■ Listed entries:
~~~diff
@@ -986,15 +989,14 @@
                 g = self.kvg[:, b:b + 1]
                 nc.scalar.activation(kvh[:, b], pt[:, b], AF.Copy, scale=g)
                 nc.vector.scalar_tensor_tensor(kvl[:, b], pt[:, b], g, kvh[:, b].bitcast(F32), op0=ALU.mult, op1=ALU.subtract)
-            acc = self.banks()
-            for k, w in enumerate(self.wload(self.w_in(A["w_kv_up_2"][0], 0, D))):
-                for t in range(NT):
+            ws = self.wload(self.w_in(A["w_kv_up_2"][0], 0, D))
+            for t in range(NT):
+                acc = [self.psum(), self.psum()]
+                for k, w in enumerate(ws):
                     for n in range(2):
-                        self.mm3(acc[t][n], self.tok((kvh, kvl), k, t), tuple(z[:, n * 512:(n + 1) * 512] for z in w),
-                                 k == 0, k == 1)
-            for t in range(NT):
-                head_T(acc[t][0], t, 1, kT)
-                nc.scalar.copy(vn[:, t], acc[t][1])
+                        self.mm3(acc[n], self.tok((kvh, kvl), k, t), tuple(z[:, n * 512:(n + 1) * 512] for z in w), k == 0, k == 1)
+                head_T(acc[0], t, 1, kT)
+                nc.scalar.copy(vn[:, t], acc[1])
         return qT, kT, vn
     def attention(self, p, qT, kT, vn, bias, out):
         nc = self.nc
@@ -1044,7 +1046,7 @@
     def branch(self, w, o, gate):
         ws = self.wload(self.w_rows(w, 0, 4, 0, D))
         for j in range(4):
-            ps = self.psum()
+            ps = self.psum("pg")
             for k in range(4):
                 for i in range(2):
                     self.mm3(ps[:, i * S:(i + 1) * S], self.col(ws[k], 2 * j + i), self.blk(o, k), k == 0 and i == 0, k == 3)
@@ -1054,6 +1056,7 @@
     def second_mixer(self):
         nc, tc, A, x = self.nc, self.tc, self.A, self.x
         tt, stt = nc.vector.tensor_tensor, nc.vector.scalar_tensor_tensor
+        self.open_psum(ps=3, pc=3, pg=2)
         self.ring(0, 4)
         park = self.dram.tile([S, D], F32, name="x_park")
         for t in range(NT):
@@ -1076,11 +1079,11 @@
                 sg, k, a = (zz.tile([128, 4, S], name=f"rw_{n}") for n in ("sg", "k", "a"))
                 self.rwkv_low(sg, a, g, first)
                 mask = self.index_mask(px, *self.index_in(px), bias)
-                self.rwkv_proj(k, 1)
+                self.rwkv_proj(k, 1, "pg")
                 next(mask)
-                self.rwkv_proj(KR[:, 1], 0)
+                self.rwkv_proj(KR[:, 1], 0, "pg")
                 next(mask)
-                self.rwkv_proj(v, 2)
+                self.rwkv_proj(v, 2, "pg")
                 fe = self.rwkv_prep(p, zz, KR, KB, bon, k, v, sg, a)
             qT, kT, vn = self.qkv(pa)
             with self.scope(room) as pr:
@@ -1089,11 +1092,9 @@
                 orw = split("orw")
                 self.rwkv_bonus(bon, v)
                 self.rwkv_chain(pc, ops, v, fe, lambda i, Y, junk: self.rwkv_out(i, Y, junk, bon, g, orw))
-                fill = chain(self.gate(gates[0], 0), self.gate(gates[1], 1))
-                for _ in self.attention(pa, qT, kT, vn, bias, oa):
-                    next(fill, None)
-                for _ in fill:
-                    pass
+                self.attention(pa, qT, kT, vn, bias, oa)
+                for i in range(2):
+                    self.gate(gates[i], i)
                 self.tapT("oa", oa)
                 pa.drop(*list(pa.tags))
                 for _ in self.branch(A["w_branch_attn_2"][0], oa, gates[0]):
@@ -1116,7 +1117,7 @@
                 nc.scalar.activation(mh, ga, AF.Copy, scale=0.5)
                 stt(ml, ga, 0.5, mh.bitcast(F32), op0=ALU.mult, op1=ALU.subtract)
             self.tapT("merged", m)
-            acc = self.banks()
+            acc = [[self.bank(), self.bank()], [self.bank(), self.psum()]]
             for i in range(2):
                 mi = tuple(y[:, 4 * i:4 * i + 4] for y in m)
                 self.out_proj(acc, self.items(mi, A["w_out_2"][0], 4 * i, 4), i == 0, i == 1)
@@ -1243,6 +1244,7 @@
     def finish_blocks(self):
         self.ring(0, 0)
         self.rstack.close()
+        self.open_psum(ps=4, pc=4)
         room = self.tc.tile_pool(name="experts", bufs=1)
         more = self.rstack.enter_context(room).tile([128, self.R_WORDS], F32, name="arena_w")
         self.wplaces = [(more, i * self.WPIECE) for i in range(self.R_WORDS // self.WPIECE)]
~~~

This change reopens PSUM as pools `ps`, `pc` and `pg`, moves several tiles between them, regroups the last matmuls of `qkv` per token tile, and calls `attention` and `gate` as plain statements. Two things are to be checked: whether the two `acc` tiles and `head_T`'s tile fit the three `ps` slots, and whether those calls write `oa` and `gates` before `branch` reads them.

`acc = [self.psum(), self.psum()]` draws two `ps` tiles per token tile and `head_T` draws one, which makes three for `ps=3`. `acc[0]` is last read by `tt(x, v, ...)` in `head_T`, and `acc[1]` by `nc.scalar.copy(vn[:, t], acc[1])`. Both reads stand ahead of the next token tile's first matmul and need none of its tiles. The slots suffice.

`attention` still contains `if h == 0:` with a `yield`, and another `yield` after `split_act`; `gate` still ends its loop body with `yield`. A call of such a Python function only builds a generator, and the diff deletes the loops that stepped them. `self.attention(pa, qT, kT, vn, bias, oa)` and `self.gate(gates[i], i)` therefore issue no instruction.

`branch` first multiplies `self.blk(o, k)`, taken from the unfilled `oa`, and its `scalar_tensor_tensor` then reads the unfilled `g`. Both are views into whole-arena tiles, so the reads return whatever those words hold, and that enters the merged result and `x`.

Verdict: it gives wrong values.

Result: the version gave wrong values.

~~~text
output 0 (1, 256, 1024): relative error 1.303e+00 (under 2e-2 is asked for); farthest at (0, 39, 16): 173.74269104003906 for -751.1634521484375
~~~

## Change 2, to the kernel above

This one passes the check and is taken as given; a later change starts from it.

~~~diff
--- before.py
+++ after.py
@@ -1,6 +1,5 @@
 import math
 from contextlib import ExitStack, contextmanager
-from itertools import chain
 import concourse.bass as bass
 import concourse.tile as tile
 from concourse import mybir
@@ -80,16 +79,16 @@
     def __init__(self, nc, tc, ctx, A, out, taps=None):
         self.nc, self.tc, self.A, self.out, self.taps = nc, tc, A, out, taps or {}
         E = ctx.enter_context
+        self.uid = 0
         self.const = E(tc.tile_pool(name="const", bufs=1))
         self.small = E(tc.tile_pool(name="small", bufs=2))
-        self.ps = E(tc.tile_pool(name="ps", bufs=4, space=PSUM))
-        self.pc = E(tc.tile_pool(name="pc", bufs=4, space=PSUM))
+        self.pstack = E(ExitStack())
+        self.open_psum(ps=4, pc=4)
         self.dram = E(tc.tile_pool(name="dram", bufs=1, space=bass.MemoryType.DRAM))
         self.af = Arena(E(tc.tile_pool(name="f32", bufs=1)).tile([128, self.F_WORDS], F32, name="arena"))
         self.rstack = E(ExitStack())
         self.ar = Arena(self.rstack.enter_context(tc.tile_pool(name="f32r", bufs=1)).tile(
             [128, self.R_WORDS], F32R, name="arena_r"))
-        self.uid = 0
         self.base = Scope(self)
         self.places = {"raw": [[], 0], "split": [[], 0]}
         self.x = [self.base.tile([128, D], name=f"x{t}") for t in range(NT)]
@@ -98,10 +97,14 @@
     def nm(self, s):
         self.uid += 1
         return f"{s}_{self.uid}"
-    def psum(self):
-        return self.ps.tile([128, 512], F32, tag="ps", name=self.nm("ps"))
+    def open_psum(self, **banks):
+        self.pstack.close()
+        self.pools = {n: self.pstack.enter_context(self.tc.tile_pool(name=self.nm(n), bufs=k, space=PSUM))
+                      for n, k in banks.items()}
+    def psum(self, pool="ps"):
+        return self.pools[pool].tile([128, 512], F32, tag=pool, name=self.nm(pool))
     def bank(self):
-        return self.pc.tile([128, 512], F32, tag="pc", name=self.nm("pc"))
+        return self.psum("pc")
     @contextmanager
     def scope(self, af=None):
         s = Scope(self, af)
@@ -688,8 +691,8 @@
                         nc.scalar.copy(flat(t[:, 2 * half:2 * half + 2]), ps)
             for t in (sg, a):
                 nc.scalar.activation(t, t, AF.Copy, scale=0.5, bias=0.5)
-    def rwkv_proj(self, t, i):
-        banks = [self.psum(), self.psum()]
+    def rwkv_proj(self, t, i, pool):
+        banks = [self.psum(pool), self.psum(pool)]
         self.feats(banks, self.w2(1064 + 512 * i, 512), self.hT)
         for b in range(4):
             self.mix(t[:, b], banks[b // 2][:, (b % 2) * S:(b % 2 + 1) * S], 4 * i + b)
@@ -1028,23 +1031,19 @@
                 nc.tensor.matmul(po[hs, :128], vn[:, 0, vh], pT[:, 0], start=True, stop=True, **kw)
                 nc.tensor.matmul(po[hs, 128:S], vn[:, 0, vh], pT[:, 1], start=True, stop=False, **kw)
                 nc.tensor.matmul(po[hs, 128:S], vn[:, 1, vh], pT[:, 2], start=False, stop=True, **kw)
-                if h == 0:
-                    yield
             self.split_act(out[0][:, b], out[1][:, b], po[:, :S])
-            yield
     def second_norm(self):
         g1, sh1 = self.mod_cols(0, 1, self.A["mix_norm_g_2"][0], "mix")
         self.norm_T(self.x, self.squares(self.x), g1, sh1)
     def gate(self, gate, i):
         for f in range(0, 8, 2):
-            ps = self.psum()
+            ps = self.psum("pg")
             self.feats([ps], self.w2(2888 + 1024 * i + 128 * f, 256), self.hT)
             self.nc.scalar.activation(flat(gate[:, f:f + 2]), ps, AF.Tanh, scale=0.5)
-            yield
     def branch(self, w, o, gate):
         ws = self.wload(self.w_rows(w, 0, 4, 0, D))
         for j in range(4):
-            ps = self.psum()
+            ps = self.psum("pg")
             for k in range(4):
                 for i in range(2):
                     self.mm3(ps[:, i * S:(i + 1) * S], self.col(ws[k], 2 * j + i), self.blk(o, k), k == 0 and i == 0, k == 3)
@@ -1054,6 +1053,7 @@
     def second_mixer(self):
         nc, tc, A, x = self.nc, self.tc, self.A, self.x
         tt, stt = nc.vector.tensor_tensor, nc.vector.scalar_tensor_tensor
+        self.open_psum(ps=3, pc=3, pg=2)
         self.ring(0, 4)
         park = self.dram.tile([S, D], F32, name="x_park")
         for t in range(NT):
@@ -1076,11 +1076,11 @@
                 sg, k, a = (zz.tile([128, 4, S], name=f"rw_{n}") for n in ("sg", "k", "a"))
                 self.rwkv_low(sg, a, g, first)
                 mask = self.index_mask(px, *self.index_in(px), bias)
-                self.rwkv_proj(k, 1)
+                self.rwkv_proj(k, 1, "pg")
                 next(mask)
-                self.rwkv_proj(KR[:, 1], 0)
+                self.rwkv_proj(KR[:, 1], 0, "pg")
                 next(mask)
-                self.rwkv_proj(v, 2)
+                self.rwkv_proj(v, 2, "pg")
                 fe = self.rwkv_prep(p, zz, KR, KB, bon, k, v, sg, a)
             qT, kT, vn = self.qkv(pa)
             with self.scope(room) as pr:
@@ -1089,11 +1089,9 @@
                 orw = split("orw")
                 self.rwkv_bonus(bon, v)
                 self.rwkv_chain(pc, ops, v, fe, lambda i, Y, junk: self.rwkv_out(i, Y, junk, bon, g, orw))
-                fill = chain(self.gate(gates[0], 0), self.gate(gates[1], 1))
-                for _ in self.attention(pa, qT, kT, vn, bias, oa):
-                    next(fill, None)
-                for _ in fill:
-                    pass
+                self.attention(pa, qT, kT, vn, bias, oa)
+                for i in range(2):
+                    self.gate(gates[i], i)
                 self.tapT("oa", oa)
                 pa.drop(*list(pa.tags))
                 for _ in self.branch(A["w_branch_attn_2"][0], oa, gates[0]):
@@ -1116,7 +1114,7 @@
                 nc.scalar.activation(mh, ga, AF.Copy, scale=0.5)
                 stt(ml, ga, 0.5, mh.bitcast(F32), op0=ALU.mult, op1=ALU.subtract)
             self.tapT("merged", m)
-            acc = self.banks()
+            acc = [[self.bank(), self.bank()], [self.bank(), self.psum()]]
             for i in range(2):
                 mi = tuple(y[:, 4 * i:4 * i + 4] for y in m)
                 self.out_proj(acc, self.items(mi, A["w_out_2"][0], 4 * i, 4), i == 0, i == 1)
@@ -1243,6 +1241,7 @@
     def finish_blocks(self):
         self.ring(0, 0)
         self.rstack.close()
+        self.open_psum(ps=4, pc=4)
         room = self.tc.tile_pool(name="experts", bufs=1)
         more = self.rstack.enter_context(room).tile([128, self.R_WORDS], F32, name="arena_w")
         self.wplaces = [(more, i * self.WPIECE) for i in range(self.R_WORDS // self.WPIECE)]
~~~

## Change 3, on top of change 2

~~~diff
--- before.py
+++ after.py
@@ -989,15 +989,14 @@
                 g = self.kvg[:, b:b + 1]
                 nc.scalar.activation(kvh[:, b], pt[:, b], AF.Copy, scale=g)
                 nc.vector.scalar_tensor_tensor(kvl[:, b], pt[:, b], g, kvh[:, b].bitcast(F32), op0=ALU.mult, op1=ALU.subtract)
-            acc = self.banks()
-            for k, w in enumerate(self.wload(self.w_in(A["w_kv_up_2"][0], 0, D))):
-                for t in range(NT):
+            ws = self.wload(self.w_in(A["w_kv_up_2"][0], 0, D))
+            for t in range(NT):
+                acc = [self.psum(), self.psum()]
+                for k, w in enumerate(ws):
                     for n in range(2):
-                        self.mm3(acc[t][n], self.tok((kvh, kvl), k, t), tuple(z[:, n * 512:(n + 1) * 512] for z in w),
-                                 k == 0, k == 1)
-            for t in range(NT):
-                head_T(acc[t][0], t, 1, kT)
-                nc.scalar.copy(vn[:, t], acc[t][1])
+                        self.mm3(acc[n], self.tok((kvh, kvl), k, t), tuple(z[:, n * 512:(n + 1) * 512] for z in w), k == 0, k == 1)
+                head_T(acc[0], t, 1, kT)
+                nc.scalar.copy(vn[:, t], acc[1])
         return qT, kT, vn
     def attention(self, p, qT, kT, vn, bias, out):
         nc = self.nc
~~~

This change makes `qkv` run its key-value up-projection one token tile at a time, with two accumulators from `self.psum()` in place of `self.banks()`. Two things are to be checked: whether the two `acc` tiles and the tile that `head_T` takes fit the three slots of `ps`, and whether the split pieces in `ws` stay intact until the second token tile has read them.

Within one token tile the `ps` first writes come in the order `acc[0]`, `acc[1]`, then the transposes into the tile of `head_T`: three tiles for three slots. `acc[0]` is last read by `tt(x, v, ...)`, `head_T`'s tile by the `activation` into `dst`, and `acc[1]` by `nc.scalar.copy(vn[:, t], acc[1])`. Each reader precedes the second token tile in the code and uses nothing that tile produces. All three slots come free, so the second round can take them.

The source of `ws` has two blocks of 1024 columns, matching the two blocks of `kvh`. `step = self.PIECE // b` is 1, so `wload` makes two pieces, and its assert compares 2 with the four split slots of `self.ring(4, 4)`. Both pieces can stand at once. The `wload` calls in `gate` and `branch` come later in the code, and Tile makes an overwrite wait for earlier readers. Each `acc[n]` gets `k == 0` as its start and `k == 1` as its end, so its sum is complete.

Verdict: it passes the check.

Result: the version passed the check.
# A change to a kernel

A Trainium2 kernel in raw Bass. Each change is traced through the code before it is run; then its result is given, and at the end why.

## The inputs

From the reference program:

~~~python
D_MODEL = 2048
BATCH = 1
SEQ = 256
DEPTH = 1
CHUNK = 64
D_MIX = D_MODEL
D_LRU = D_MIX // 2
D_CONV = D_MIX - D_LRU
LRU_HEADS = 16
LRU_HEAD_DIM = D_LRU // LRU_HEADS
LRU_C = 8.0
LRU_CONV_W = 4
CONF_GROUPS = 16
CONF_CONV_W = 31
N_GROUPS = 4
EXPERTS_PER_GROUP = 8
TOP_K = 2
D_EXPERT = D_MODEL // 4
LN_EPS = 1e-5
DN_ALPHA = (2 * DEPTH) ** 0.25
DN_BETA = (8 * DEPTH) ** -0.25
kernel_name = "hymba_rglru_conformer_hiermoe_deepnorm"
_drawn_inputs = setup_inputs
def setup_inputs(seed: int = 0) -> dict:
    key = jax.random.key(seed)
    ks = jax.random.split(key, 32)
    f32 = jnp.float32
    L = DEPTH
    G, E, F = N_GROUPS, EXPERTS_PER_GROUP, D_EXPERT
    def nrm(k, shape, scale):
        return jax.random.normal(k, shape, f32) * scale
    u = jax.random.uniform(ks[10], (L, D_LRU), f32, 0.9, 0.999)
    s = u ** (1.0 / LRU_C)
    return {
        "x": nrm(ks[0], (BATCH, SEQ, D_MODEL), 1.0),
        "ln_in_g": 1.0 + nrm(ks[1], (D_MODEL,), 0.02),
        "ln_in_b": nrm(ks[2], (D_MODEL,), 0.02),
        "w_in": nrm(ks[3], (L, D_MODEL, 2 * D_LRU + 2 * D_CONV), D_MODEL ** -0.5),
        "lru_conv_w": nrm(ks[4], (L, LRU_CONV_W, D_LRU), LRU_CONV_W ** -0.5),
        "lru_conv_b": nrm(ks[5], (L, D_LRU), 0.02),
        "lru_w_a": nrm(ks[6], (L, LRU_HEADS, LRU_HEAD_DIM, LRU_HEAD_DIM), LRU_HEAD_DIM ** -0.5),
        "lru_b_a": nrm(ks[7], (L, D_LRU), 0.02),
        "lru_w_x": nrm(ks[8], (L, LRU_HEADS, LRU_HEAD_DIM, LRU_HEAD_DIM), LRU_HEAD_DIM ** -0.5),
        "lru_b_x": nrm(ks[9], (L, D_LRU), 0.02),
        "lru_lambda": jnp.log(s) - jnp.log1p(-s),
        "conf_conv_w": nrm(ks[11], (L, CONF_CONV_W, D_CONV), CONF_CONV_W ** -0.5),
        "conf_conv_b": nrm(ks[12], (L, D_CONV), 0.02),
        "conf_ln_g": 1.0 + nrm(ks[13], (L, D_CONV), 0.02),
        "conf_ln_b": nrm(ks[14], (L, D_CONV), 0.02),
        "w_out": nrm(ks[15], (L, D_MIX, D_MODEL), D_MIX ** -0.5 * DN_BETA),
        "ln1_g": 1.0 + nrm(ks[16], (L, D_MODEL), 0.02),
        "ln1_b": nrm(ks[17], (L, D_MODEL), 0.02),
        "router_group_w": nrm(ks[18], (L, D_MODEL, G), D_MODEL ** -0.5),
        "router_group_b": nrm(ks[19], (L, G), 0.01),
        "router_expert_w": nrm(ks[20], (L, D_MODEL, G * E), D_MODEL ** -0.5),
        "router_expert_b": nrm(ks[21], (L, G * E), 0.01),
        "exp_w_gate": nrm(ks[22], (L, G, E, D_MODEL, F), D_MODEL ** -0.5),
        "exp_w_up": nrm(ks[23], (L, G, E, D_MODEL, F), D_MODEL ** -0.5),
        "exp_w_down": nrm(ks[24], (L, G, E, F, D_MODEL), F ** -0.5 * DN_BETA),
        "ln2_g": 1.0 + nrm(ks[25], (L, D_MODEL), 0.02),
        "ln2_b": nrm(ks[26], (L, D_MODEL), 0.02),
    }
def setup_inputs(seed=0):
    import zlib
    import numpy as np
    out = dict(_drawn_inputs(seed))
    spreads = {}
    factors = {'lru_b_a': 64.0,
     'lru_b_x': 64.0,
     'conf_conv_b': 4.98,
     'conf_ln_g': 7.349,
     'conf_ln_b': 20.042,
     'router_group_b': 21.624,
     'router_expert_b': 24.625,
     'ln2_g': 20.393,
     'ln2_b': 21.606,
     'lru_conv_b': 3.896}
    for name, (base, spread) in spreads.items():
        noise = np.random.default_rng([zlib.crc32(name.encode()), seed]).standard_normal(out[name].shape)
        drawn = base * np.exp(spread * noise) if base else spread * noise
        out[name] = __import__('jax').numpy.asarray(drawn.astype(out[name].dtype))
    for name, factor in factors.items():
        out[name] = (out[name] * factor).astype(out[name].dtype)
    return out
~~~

■ Exercise prompt:
Determine how many lines in the entries above hold the string "checked", then report that number and nothing further.

■ Exercise response:
2